### Data items
————

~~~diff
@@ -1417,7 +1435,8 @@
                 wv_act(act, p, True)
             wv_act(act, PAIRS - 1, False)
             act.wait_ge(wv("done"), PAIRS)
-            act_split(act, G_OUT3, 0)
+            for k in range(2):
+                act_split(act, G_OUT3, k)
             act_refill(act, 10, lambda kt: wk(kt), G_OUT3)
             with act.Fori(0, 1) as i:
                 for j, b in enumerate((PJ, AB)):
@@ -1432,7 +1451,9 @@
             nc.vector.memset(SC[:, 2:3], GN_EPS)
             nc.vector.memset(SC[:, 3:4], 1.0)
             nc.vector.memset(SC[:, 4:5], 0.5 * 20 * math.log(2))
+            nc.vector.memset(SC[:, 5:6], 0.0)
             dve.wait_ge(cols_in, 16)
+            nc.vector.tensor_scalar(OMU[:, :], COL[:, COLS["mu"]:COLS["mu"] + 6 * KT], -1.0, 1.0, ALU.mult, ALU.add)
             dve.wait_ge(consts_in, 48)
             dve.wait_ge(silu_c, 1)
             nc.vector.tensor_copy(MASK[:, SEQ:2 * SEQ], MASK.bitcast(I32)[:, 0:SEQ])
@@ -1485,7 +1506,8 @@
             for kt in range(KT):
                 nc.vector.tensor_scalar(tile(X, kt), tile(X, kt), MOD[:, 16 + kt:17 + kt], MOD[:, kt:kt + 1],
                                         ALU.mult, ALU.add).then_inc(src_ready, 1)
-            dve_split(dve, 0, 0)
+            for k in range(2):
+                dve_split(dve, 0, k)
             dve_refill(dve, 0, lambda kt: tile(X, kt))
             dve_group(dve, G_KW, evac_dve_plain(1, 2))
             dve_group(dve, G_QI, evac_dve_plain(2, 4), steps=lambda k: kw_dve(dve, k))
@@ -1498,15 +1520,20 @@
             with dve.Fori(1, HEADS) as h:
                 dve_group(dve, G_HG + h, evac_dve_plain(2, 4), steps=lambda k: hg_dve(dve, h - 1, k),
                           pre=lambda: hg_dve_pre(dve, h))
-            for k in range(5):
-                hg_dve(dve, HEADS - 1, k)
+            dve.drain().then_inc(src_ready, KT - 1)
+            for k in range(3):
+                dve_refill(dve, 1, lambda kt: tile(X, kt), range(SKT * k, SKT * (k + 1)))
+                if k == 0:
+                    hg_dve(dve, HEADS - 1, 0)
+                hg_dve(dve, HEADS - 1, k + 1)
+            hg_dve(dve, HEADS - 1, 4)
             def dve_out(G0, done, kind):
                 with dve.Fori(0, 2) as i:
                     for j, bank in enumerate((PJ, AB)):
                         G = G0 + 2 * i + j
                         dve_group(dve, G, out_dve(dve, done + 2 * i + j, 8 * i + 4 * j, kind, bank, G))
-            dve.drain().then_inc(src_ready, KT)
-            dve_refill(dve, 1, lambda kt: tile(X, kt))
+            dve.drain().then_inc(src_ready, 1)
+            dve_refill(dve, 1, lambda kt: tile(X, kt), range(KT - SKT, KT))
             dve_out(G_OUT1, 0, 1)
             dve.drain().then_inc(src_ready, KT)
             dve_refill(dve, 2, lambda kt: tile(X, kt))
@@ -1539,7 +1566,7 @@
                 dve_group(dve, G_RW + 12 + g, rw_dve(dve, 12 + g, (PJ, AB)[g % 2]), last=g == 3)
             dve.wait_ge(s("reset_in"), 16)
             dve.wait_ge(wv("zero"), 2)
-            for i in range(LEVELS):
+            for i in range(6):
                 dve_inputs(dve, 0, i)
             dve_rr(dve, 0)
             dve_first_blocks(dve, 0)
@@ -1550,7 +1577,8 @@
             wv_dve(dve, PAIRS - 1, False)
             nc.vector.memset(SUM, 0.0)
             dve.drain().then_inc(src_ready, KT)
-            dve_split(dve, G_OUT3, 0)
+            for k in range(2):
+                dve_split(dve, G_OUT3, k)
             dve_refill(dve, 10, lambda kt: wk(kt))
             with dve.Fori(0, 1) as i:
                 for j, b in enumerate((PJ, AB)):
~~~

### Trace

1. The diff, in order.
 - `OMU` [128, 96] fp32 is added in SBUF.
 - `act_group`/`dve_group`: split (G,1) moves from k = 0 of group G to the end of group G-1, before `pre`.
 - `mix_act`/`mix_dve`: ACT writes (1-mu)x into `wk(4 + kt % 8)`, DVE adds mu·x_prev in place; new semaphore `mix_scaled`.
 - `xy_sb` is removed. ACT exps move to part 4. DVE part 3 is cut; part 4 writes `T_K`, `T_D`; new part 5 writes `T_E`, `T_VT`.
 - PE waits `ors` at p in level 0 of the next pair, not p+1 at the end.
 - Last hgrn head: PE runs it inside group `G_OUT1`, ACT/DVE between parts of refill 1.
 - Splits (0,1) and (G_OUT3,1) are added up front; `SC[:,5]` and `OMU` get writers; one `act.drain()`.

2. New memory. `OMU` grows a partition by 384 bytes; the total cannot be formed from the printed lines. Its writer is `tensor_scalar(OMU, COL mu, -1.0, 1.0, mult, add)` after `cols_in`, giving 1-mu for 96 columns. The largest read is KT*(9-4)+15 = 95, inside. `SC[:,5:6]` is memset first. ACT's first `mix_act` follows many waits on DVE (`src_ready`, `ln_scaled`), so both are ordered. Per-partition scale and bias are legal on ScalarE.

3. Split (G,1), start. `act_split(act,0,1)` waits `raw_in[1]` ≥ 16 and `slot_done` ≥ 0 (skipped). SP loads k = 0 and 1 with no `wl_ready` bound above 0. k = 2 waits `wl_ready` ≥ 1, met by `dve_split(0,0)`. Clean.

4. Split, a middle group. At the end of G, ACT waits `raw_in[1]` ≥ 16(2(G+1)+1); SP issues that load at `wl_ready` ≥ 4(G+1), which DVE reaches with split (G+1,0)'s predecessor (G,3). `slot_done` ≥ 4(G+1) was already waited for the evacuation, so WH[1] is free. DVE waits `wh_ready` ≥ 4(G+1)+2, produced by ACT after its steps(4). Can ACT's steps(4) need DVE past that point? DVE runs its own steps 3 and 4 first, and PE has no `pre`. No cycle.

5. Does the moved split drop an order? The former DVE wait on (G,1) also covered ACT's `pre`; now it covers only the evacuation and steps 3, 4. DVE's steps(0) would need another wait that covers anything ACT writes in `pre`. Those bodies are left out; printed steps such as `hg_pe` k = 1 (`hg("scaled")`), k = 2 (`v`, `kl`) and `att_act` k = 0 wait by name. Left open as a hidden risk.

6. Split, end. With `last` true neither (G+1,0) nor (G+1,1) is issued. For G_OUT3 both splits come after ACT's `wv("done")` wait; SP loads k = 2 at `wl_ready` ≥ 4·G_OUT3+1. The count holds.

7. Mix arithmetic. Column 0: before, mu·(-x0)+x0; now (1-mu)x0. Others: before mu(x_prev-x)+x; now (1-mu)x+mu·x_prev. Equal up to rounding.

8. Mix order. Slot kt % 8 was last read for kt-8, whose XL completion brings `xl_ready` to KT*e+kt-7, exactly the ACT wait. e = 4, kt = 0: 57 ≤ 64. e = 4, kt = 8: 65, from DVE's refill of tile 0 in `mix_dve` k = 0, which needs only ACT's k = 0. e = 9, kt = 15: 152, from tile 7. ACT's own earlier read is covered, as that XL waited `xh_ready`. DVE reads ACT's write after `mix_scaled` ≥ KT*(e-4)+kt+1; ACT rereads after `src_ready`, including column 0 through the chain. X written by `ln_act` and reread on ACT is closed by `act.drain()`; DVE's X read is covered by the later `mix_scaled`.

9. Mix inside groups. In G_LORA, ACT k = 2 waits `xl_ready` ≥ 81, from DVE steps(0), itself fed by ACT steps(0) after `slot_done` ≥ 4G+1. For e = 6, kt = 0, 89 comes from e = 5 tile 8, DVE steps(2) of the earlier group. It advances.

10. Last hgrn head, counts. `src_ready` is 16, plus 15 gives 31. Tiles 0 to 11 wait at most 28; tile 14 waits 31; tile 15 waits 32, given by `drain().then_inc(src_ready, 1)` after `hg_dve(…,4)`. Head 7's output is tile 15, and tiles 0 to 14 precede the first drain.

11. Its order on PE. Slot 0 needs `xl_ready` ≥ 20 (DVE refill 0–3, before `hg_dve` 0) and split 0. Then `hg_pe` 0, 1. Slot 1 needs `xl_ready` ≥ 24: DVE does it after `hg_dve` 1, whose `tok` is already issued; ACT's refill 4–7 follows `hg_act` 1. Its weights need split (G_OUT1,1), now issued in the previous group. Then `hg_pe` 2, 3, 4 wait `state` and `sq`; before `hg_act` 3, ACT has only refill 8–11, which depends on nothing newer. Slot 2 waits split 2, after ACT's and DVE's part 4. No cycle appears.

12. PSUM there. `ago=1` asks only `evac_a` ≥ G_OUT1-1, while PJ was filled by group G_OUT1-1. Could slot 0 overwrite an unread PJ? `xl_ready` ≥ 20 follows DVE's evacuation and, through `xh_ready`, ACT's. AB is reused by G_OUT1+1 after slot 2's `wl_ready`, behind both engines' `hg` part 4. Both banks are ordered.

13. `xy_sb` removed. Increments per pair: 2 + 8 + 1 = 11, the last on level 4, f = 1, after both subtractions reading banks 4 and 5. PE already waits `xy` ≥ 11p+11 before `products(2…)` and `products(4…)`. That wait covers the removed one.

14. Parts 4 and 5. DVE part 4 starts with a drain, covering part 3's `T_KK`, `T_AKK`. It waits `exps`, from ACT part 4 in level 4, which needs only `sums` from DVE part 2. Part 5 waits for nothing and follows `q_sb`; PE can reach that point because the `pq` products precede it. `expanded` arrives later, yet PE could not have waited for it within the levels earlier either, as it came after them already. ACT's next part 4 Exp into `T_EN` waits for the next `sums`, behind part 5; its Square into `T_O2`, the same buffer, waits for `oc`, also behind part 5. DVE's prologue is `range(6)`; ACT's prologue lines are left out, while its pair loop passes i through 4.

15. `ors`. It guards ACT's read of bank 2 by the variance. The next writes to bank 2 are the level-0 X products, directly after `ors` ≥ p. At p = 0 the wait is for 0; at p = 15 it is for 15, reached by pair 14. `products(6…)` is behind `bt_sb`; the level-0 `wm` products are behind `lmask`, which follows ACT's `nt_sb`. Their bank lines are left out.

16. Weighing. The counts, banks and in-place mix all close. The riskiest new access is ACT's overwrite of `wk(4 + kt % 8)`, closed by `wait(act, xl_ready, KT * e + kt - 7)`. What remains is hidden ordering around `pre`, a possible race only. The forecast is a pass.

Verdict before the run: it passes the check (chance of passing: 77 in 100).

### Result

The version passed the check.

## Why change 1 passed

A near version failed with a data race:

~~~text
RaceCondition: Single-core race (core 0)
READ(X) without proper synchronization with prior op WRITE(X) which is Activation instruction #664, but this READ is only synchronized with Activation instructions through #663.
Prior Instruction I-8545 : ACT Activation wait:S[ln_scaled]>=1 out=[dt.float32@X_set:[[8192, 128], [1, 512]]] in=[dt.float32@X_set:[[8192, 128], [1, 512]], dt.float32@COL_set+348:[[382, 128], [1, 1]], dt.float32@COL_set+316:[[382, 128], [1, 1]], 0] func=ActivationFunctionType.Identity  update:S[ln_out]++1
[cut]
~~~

————

### Required action
Starting from the data above, filter for lines with "precede" and copy each one.

### Task answer
10. Last hgrn head, counts. `src_ready` is 16, plus 15 gives 31. Tiles 0 to 11 wait at most 28; tile 14 waits 31; tile 15 waits 32, given by `drain().then_inc(src_ready, 1)` after `hg_dve(…,4)`. Head 7's output is tile 15, and tiles 0 to 14 precede the first drain.
14. Parts 4 and 5. DVE part 4 starts with a drain, covering part 3's `T_KK`, `T_AKK`. It waits `exps`, from ACT part 4 in level 4, which needs only `sums` from DVE part 2. Part 5 waits for nothing and follows `q_sb`; PE can reach that point because the `pq` products precede it. `expanded` arrives later, yet PE could not have waited for it within the levels earlier either, as it came after them already. ACT's next part 4 Exp into `T_EN` waits for the next `sums`, behind part 5; its Square into `T_O2`, the same buffer, waits for `oc`, also behind part 5. DVE's prologue is `range(6)`; ACT's prologue lines are left out, while its pair loop passes i through 4.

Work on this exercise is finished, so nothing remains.